> [Task to complete]
The entries should each be set down again precisely.

> [Material for this exercise]
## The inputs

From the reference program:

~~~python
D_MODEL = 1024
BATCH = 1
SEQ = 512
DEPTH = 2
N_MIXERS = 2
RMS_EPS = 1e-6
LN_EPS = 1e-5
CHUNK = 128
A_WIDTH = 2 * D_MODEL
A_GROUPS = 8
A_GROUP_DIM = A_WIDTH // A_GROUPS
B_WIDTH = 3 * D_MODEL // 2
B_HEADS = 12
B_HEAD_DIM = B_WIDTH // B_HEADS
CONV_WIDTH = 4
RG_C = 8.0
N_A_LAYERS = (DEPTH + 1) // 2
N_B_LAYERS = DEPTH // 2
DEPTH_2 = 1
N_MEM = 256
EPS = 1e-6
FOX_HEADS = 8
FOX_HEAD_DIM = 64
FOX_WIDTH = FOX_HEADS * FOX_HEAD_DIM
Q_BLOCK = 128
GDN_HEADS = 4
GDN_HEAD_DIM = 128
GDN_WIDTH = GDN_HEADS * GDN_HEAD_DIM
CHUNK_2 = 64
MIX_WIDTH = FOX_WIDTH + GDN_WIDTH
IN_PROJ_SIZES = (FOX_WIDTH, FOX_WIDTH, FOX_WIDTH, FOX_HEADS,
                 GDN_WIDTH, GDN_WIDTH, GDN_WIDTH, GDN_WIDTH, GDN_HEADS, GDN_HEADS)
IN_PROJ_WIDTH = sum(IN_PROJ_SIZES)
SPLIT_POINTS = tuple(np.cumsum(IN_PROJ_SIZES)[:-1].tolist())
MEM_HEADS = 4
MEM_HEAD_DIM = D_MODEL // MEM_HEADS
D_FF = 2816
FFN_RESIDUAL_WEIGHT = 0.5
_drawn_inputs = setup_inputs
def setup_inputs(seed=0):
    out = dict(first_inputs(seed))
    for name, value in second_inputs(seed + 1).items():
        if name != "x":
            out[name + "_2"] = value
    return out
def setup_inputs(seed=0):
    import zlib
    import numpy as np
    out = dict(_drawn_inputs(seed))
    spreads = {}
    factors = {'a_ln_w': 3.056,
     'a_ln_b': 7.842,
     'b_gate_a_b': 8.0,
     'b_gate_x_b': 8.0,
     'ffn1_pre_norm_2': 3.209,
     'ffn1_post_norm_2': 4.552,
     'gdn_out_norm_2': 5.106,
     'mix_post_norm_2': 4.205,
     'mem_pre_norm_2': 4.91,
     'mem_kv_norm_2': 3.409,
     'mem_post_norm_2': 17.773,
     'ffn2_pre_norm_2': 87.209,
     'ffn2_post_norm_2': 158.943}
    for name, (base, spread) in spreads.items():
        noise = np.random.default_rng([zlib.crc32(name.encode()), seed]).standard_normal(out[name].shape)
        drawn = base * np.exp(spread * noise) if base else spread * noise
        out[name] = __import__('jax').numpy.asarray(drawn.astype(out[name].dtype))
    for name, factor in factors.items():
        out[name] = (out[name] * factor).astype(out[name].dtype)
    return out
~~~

> [Task result]
## The inputs

From the reference program:

~~~python
D_MODEL = 1024
BATCH = 1
SEQ = 512
DEPTH = 2
N_MIXERS = 2
RMS_EPS = 1e-6
LN_EPS = 1e-5
CHUNK = 128
A_WIDTH = 2 * D_MODEL
A_GROUPS = 8
A_GROUP_DIM = A_WIDTH // A_GROUPS
B_WIDTH = 3 * D_MODEL // 2
B_HEADS = 12
B_HEAD_DIM = B_WIDTH // B_HEADS
CONV_WIDTH = 4
RG_C = 8.0
N_A_LAYERS = (DEPTH + 1) // 2
N_B_LAYERS = DEPTH // 2
DEPTH_2 = 1
N_MEM = 256
EPS = 1e-6
FOX_HEADS = 8
FOX_HEAD_DIM = 64
FOX_WIDTH = FOX_HEADS * FOX_HEAD_DIM
Q_BLOCK = 128
GDN_HEADS = 4
GDN_HEAD_DIM = 128
GDN_WIDTH = GDN_HEADS * GDN_HEAD_DIM
CHUNK_2 = 64
MIX_WIDTH = FOX_WIDTH + GDN_WIDTH
IN_PROJ_SIZES = (FOX_WIDTH, FOX_WIDTH, FOX_WIDTH, FOX_HEADS,
                 GDN_WIDTH, GDN_WIDTH, GDN_WIDTH, GDN_WIDTH, GDN_HEADS, GDN_HEADS)
IN_PROJ_WIDTH = sum(IN_PROJ_SIZES)
SPLIT_POINTS = tuple(np.cumsum(IN_PROJ_SIZES)[:-1].tolist())
MEM_HEADS = 4
MEM_HEAD_DIM = D_MODEL // MEM_HEADS
D_FF = 2816
FFN_RESIDUAL_WEIGHT = 0.5
_drawn_inputs = setup_inputs
def setup_inputs(seed=0):
    out = dict(first_inputs(seed))
    for name, value in second_inputs(seed + 1).items():
        if name != "x":
            out[name + "_2"] = value
    return out
def setup_inputs(seed=0):
    import zlib
    import numpy as np
    out = dict(_drawn_inputs(seed))
    spreads = {}
    factors = {'a_ln_w': 3.056,
     'a_ln_b': 7.842,
     'b_gate_a_b': 8.0,
     'b_gate_x_b': 8.0,
     'ffn1_pre_norm_2': 3.209,
     'ffn1_post_norm_2': 4.552,
     'gdn_out_norm_2': 5.106,
     'mix_post_norm_2': 4.205,
     'mem_pre_norm_2': 4.91,
     'mem_kv_norm_2': 3.409,
     'mem_post_norm_2': 17.773,
     'ffn2_pre_norm_2': 87.209,
     'ffn2_post_norm_2': 158.943}
    for name, (base, spread) in spreads.items():
        noise = np.random.default_rng([zlib.crc32(name.encode()), seed]).standard_normal(out[name].shape)
        drawn = base * np.exp(spread * noise) if base else spread * noise
        out[name] = __import__('jax').numpy.asarray(drawn.astype(out[name].dtype))
    for name, factor in factors.items():
        out[name] = (out[name] * factor).astype(out[name].dtype)
    return out
~~~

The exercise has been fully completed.